Copy each entry below exactly as it appears.

_EXERCISE MATERIAL_
--- --- ---
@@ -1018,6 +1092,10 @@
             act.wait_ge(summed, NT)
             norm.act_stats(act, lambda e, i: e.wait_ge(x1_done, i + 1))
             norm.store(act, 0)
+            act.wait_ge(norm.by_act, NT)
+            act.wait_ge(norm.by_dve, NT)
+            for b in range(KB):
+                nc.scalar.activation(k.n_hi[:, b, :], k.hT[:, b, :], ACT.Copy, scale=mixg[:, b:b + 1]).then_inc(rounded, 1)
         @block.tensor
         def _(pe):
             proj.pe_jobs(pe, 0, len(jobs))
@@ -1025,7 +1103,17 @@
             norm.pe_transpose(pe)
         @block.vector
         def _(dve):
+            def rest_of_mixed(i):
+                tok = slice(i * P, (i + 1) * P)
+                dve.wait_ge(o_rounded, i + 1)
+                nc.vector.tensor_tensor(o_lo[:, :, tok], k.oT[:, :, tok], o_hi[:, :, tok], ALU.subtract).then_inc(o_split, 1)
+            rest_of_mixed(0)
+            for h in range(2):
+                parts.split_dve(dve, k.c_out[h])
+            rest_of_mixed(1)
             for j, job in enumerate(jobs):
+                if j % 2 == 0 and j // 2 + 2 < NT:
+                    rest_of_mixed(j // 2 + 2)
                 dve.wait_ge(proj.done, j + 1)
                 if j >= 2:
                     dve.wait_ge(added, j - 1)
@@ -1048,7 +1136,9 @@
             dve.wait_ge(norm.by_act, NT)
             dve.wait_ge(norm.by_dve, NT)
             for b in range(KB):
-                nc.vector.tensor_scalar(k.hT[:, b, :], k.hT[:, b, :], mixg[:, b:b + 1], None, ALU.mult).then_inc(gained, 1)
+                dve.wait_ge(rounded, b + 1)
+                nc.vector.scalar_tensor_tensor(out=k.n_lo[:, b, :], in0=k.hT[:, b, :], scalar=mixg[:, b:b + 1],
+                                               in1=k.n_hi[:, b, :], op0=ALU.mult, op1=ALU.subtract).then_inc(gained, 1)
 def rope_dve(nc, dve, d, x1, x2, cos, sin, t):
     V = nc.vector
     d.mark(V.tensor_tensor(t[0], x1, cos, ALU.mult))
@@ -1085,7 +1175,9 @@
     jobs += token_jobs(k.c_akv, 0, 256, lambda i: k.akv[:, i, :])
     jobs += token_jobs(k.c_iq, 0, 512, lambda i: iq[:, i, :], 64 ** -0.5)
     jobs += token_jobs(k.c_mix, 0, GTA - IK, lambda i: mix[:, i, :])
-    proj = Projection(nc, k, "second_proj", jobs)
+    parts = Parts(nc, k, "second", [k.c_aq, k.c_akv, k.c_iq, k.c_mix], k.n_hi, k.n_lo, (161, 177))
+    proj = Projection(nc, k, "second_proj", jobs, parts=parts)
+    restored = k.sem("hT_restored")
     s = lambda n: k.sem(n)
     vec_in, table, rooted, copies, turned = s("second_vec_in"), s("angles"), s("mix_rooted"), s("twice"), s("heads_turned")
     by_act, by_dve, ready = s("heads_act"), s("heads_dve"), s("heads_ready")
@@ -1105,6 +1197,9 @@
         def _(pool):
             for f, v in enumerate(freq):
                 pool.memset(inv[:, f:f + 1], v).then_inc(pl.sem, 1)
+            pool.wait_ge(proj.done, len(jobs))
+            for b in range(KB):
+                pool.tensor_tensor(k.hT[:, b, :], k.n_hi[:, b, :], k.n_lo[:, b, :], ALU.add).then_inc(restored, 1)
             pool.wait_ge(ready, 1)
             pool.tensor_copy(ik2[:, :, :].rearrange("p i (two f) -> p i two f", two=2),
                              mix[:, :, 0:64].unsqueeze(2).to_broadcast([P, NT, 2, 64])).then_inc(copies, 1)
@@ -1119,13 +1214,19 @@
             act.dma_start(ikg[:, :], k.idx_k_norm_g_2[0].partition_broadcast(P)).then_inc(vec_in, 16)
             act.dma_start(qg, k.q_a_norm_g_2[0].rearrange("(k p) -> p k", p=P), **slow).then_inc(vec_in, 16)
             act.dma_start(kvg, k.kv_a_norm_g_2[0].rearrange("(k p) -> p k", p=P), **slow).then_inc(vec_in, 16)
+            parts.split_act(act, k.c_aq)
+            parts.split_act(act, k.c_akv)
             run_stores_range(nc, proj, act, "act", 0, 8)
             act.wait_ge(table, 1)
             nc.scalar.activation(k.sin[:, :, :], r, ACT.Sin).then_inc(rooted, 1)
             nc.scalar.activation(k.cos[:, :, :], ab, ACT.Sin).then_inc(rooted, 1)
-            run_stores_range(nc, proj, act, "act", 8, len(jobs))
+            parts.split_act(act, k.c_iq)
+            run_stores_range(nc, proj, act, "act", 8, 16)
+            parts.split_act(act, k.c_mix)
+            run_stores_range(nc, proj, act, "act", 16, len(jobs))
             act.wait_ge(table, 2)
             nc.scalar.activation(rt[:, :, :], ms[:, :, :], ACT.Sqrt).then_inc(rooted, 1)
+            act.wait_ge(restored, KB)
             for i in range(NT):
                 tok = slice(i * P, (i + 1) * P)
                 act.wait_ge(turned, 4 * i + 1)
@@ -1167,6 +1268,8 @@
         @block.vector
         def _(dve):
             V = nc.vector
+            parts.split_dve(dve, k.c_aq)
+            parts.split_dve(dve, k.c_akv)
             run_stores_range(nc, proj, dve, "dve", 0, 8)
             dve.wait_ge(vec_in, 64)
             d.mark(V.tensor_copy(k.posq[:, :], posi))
--- --- ---
_SOLUTION TO THIS TASK_
@@ -1018,6 +1092,10 @@
             act.wait_ge(summed, NT)
             norm.act_stats(act, lambda e, i: e.wait_ge(x1_done, i + 1))
             norm.store(act, 0)
+            act.wait_ge(norm.by_act, NT)
+            act.wait_ge(norm.by_dve, NT)
+            for b in range(KB):
+                nc.scalar.activation(k.n_hi[:, b, :], k.hT[:, b, :], ACT.Copy, scale=mixg[:, b:b + 1]).then_inc(rounded, 1)
         @block.tensor
         def _(pe):
             proj.pe_jobs(pe, 0, len(jobs))
@@ -1025,7 +1103,17 @@
             norm.pe_transpose(pe)
         @block.vector
         def _(dve):
+            def rest_of_mixed(i):
+                tok = slice(i * P, (i + 1) * P)
+                dve.wait_ge(o_rounded, i + 1)
+                nc.vector.tensor_tensor(o_lo[:, :, tok], k.oT[:, :, tok], o_hi[:, :, tok], ALU.subtract).then_inc(o_split, 1)
+            rest_of_mixed(0)
+            for h in range(2):
+                parts.split_dve(dve, k.c_out[h])
+            rest_of_mixed(1)
             for j, job in enumerate(jobs):
+                if j % 2 == 0 and j // 2 + 2 < NT:
+                    rest_of_mixed(j // 2 + 2)
                 dve.wait_ge(proj.done, j + 1)
                 if j >= 2:
                     dve.wait_ge(added, j - 1)
@@ -1048,7 +1136,9 @@
             dve.wait_ge(norm.by_act, NT)
             dve.wait_ge(norm.by_dve, NT)
             for b in range(KB):
-                nc.vector.tensor_scalar(k.hT[:, b, :], k.hT[:, b, :], mixg[:, b:b + 1], None, ALU.mult).then_inc(gained, 1)
+                dve.wait_ge(rounded, b + 1)
+                nc.vector.scalar_tensor_tensor(out=k.n_lo[:, b, :], in0=k.hT[:, b, :], scalar=mixg[:, b:b + 1],
+                                               in1=k.n_hi[:, b, :], op0=ALU.mult, op1=ALU.subtract).then_inc(gained, 1)
 def rope_dve(nc, dve, d, x1, x2, cos, sin, t):
     V = nc.vector
     d.mark(V.tensor_tensor(t[0], x1, cos, ALU.mult))
@@ -1085,7 +1175,9 @@
     jobs += token_jobs(k.c_akv, 0, 256, lambda i: k.akv[:, i, :])
     jobs += token_jobs(k.c_iq, 0, 512, lambda i: iq[:, i, :], 64 ** -0.5)
     jobs += token_jobs(k.c_mix, 0, GTA - IK, lambda i: mix[:, i, :])
-    proj = Projection(nc, k, "second_proj", jobs)
+    parts = Parts(nc, k, "second", [k.c_aq, k.c_akv, k.c_iq, k.c_mix], k.n_hi, k.n_lo, (161, 177))
+    proj = Projection(nc, k, "second_proj", jobs, parts=parts)
+    restored = k.sem("hT_restored")
     s = lambda n: k.sem(n)
     vec_in, table, rooted, copies, turned = s("second_vec_in"), s("angles"), s("mix_rooted"), s("twice"), s("heads_turned")
     by_act, by_dve, ready = s("heads_act"), s("heads_dve"), s("heads_ready")
@@ -1105,6 +1197,9 @@
         def _(pool):
             for f, v in enumerate(freq):
                 pool.memset(inv[:, f:f + 1], v).then_inc(pl.sem, 1)
+            pool.wait_ge(proj.done, len(jobs))
+            for b in range(KB):
+                pool.tensor_tensor(k.hT[:, b, :], k.n_hi[:, b, :], k.n_lo[:, b, :], ALU.add).then_inc(restored, 1)
             pool.wait_ge(ready, 1)
             pool.tensor_copy(ik2[:, :, :].rearrange("p i (two f) -> p i two f", two=2),
                              mix[:, :, 0:64].unsqueeze(2).to_broadcast([P, NT, 2, 64])).then_inc(copies, 1)
@@ -1119,13 +1214,19 @@
             act.dma_start(ikg[:, :], k.idx_k_norm_g_2[0].partition_broadcast(P)).then_inc(vec_in, 16)
             act.dma_start(qg, k.q_a_norm_g_2[0].rearrange("(k p) -> p k", p=P), **slow).then_inc(vec_in, 16)
             act.dma_start(kvg, k.kv_a_norm_g_2[0].rearrange("(k p) -> p k", p=P), **slow).then_inc(vec_in, 16)
+            parts.split_act(act, k.c_aq)
+            parts.split_act(act, k.c_akv)
             run_stores_range(nc, proj, act, "act", 0, 8)
             act.wait_ge(table, 1)
             nc.scalar.activation(k.sin[:, :, :], r, ACT.Sin).then_inc(rooted, 1)
             nc.scalar.activation(k.cos[:, :, :], ab, ACT.Sin).then_inc(rooted, 1)
-            run_stores_range(nc, proj, act, "act", 8, len(jobs))
+            parts.split_act(act, k.c_iq)
+            run_stores_range(nc, proj, act, "act", 8, 16)
+            parts.split_act(act, k.c_mix)
+            run_stores_range(nc, proj, act, "act", 16, len(jobs))
             act.wait_ge(table, 2)
             nc.scalar.activation(rt[:, :, :], ms[:, :, :], ACT.Sqrt).then_inc(rooted, 1)
+            act.wait_ge(restored, KB)
             for i in range(NT):
                 tok = slice(i * P, (i + 1) * P)
                 act.wait_ge(turned, 4 * i + 1)
@@ -1167,6 +1268,8 @@
         @block.vector
         def _(dve):
             V = nc.vector
+            parts.split_dve(dve, k.c_aq)
+            parts.split_dve(dve, k.c_akv)
             run_stores_range(nc, proj, dve, "dve", 0, 8)
             dve.wait_ge(vec_in, 64)
             d.mark(V.tensor_copy(k.posq[:, :], posi))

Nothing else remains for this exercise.